● **Dataset entries**
--------
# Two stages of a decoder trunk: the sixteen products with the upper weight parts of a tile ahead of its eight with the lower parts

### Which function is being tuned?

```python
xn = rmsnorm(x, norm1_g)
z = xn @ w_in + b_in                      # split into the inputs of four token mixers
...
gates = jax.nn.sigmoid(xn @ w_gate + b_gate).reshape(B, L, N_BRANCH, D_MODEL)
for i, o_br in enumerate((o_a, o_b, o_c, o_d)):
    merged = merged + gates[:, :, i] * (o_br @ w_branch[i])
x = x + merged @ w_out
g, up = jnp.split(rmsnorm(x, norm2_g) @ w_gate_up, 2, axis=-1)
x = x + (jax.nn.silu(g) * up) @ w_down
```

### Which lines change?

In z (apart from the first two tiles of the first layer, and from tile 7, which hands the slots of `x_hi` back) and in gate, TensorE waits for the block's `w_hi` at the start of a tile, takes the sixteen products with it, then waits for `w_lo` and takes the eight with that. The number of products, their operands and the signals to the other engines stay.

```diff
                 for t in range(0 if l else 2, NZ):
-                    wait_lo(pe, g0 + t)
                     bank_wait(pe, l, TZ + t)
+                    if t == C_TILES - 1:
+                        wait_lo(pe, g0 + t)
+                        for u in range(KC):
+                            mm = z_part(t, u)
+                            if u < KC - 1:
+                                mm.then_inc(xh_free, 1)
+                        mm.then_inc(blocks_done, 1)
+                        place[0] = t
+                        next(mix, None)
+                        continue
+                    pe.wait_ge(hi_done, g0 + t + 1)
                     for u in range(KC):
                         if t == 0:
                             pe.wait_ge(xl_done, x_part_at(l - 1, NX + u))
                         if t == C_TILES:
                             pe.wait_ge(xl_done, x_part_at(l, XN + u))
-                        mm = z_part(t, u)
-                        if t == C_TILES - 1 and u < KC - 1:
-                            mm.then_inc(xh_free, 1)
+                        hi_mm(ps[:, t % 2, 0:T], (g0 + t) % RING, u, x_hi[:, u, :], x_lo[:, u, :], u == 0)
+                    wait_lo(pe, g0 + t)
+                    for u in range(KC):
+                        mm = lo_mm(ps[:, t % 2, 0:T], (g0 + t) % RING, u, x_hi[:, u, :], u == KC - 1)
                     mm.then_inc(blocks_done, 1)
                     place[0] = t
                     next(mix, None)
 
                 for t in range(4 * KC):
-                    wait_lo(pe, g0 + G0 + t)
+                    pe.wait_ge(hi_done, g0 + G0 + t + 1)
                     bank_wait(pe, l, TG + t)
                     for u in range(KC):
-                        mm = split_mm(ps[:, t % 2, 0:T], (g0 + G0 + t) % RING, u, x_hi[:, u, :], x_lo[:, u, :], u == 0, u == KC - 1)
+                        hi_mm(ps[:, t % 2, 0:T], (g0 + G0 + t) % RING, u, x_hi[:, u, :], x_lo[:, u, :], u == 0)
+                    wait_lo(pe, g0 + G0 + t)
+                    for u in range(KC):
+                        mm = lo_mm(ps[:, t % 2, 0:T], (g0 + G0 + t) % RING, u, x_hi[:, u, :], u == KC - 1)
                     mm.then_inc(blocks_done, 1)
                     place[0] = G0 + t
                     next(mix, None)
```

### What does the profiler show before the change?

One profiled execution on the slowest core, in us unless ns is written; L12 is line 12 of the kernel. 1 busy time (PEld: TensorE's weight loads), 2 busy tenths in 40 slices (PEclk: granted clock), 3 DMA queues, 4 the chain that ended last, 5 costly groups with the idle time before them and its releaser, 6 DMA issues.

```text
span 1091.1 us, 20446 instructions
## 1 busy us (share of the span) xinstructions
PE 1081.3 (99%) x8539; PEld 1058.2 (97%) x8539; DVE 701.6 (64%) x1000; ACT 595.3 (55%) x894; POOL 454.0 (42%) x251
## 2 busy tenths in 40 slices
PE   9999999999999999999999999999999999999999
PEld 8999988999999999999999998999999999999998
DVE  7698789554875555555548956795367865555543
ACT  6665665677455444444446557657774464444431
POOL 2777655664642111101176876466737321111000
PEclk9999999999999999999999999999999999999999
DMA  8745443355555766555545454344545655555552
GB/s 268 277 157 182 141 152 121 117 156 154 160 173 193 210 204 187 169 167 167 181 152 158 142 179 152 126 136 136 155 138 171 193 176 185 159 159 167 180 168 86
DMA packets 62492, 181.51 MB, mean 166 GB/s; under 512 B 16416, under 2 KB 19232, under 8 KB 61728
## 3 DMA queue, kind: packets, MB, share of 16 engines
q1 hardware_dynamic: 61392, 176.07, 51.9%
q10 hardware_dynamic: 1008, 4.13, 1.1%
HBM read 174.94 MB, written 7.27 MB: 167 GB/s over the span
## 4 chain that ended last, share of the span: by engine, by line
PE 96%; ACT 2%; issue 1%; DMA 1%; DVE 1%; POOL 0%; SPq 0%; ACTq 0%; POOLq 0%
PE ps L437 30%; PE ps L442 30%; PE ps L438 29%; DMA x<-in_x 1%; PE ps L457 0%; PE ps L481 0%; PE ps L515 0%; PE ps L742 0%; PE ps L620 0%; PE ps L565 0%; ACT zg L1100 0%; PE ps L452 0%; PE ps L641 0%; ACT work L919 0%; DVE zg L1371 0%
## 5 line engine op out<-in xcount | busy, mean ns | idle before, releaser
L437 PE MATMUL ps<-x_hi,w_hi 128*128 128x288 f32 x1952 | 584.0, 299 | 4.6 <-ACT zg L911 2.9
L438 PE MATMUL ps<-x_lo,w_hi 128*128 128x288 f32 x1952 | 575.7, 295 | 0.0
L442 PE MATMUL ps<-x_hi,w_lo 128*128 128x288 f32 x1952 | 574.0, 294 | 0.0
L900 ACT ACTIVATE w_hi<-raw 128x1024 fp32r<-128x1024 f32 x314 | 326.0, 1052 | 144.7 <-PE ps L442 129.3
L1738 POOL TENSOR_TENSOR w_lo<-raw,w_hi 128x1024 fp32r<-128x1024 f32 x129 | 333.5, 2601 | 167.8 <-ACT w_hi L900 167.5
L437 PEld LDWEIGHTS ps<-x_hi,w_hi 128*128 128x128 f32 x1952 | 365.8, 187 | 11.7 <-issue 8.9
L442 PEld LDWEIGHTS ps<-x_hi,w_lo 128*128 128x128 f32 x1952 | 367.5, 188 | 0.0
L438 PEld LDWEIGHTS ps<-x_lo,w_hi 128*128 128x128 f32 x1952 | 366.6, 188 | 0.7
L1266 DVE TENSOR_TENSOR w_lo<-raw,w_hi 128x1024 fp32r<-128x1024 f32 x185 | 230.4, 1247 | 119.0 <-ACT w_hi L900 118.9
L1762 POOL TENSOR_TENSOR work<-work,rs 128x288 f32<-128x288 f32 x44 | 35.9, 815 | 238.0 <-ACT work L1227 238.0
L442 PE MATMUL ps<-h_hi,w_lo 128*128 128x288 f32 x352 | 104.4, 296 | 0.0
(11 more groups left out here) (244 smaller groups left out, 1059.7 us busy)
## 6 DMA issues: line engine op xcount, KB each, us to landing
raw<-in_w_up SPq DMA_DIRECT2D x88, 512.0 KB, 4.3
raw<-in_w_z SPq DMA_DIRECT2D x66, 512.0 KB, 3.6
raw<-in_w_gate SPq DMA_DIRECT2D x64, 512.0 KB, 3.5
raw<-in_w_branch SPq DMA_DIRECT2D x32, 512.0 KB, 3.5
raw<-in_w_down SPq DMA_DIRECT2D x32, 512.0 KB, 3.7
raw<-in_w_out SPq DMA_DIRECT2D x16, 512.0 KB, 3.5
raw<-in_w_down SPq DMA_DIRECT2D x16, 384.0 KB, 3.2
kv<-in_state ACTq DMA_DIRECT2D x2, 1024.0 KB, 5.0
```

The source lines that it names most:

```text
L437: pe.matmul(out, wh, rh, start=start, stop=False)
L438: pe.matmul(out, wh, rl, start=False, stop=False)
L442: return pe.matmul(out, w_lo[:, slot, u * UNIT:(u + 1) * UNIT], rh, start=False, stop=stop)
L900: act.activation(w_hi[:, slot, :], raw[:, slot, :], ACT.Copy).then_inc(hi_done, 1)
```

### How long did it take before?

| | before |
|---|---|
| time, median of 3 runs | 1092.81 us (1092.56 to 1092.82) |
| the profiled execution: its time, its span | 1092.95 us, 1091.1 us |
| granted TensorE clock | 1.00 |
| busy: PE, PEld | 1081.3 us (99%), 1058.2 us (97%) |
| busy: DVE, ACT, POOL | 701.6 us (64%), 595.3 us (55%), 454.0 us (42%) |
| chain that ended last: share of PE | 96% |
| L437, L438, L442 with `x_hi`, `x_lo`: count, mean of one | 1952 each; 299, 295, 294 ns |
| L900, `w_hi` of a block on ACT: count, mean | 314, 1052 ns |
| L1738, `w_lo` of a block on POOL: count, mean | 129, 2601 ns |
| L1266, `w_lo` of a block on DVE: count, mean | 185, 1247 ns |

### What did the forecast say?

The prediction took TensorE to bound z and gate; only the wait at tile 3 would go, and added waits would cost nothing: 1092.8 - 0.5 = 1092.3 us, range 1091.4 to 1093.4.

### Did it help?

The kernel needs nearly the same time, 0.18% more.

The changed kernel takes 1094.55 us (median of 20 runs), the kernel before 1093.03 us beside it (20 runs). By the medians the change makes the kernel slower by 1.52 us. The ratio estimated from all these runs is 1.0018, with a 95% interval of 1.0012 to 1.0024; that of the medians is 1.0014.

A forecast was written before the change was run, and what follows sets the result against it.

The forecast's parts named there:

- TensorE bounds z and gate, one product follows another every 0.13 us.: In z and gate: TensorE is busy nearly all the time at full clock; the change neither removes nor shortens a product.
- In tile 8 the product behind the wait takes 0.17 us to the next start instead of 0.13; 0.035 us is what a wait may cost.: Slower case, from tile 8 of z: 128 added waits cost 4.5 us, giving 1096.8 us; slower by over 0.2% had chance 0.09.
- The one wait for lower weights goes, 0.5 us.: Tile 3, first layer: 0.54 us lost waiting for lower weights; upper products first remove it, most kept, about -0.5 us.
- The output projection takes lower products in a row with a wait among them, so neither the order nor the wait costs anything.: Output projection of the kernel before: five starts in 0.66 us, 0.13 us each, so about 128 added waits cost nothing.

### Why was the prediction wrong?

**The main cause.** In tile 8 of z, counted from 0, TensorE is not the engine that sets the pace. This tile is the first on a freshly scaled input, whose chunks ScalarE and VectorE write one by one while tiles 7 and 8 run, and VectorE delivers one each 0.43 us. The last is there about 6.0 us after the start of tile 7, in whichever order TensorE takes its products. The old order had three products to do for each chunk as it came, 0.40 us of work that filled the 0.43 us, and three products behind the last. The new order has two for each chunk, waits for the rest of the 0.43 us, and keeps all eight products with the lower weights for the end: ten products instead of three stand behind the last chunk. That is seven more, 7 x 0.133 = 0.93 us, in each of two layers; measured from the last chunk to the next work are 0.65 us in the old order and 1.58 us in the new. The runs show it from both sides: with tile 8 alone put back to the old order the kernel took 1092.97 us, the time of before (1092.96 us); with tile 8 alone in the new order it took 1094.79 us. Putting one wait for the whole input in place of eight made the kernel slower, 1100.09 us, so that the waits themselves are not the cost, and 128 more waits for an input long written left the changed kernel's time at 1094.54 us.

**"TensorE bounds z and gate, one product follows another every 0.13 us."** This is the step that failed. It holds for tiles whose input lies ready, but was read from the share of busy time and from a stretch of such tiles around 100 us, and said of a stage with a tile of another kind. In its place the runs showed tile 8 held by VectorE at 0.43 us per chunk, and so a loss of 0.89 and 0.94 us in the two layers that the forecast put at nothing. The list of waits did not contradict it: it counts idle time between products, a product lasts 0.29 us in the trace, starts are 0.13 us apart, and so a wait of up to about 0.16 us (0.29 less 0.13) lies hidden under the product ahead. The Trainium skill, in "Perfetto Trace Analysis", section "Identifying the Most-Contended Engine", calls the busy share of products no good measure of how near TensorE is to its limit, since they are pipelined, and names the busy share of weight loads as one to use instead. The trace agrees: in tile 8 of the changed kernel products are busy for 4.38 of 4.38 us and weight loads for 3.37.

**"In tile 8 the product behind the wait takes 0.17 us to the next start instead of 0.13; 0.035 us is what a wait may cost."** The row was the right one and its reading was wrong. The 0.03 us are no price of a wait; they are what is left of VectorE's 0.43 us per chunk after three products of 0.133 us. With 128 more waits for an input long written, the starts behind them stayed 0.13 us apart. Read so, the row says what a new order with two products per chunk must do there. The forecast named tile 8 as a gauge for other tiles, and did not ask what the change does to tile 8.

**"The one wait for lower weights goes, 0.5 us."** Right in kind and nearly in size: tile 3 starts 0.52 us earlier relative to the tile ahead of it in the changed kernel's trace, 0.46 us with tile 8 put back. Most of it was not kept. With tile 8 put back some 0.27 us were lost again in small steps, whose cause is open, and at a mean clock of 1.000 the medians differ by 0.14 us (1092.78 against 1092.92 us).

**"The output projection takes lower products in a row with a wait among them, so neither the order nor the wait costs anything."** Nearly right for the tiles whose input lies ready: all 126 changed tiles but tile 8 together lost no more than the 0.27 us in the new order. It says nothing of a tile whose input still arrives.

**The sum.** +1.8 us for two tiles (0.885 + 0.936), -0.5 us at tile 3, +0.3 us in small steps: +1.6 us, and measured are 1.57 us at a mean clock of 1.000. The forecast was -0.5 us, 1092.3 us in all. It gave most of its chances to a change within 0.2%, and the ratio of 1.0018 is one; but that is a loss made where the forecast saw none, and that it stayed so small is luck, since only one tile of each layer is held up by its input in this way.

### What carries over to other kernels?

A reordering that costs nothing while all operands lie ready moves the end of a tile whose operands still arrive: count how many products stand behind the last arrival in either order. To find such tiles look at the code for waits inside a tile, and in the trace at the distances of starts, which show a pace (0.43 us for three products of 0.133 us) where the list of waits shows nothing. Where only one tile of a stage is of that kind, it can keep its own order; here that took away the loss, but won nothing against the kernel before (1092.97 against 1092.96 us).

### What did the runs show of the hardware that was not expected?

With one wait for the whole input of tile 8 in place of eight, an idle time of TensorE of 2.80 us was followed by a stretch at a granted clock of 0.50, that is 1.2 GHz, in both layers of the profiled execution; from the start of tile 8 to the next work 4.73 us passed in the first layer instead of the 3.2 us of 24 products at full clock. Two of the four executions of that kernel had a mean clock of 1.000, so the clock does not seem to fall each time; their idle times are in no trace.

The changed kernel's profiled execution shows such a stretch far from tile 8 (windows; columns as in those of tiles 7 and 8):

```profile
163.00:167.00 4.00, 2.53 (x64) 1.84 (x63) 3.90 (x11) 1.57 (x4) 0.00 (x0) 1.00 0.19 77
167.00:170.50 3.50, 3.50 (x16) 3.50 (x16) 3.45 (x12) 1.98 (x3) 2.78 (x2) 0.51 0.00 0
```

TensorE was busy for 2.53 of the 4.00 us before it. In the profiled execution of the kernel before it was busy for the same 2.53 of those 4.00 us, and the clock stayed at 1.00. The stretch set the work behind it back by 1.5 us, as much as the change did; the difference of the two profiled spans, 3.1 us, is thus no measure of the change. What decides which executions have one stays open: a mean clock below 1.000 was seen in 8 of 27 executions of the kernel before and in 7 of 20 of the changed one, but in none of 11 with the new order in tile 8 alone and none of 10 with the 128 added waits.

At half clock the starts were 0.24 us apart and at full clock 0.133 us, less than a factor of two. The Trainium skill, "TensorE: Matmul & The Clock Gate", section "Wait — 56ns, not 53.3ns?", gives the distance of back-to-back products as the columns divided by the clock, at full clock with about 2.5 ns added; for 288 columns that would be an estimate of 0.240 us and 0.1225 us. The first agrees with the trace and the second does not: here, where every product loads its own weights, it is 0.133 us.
--------
● **Exercise requirements**
Copy exactly the lines from the top of the entries through the line with "### Which lines change?" in it, please, keeping both ends and adding nothing.

● **Written reply**
# Two stages of a decoder trunk: the sixteen products with the upper weight parts of a tile ahead of its eight with the lower parts

### Which function is being tuned?

```python
xn = rmsnorm(x, norm1_g)
z = xn @ w_in + b_in                      # split into the inputs of four token mixers
...
gates = jax.nn.sigmoid(xn @ w_gate + b_gate).reshape(B, L, N_BRANCH, D_MODEL)
for i, o_br in enumerate((o_a, o_b, o_c, o_d)):
    merged = merged + gates[:, :, i] * (o_br @ w_branch[i])
x = x + merged @ w_out
g, up = jnp.split(rmsnorm(x, norm2_g) @ w_gate_up, 2, axis=-1)
x = x + (jax.nn.silu(g) * up) @ w_down
```

### Which lines change?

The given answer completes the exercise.